» **Your assignment**
Exactly the lines from the one holding "cache_fox_logf: float32 [1, 20, 128, 8]" through the final line of the data are wanted, copied as written.

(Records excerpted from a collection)
*****
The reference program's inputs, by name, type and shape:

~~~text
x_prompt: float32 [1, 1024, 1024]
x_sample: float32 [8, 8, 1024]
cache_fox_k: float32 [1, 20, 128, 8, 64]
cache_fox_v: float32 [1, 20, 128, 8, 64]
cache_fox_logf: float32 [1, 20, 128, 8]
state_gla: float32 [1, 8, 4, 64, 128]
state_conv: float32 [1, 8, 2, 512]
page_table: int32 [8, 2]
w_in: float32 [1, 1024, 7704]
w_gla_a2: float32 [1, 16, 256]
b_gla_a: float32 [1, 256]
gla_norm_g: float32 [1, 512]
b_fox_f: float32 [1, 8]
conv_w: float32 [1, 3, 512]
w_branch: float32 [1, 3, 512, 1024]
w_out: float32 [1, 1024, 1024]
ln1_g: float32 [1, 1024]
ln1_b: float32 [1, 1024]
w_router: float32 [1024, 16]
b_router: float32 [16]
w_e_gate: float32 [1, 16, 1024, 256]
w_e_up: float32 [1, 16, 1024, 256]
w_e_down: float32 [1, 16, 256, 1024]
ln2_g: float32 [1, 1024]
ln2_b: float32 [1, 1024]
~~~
*****
» **Written response**
cache_fox_logf: float32 [1, 20, 128, 8]
state_gla: float32 [1, 8, 4, 64, 128]
state_conv: float32 [1, 8, 2, 512]
page_table: int32 [8, 2]
w_in: float32 [1, 1024, 7704]
w_gla_a2: float32 [1, 16, 256]
b_gla_a: float32 [1, 256]
gla_norm_g: float32 [1, 512]
b_fox_f: float32 [1, 8]
conv_w: float32 [1, 3, 512]
w_branch: float32 [1, 3, 512, 1024]
w_out: float32 [1, 1024, 1024]
ln1_g: float32 [1, 1024]
ln1_b: float32 [1, 1024]
w_router: float32 [1024, 16]
b_router: float32 [16]
w_e_gate: float32 [1, 16, 1024, 256]
w_e_up: float32 [1, 16, 1024, 256]
w_e_down: float32 [1, 16, 256, 1024]
ln2_g: float32 [1, 1024]
ln2_b: float32 [1, 1024]
~~~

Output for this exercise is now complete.